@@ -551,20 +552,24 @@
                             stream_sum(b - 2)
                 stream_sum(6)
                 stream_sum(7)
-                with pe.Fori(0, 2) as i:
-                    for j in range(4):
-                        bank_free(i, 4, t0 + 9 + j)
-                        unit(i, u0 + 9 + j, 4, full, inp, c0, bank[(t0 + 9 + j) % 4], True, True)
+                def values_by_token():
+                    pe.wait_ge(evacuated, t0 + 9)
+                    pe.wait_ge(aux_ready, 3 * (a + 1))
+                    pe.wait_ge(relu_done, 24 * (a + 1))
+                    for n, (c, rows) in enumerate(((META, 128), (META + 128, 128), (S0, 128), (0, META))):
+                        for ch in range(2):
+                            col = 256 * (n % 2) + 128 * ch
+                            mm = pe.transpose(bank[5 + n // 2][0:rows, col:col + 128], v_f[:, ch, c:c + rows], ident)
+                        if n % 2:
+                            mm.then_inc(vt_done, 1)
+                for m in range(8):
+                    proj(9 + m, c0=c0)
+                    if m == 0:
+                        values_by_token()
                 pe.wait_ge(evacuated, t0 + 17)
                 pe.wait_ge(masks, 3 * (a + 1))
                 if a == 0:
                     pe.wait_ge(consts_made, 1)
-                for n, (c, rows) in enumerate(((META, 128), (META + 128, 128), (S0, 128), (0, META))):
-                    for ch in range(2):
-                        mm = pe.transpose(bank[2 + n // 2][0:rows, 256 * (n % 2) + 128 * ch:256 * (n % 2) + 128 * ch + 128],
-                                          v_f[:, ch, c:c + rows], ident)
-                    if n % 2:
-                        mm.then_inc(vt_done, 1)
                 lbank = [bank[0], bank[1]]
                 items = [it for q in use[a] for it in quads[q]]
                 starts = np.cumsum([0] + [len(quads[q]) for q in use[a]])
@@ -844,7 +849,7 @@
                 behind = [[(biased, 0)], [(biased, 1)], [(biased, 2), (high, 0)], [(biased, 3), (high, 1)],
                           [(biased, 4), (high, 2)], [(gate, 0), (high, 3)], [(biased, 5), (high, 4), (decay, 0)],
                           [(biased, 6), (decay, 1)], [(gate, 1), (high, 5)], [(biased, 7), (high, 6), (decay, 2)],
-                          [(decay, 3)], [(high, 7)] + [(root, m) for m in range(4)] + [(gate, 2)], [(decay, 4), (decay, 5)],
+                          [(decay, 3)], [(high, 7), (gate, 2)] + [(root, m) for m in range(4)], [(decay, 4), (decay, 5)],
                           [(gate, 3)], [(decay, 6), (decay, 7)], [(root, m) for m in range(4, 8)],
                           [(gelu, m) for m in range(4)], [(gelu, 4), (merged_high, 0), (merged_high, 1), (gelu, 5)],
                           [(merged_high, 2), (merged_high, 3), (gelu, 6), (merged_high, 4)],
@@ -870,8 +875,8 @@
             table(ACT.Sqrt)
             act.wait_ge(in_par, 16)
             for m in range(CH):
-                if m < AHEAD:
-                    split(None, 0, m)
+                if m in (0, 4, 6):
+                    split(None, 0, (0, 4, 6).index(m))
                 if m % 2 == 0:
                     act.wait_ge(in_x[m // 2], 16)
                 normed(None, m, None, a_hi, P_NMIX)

***

- **GOAL OF THE EXERCISE**
Across the listing above, how many lines include the string "biased"? Answer with a single number.

- **YOUR SOLUTION**
3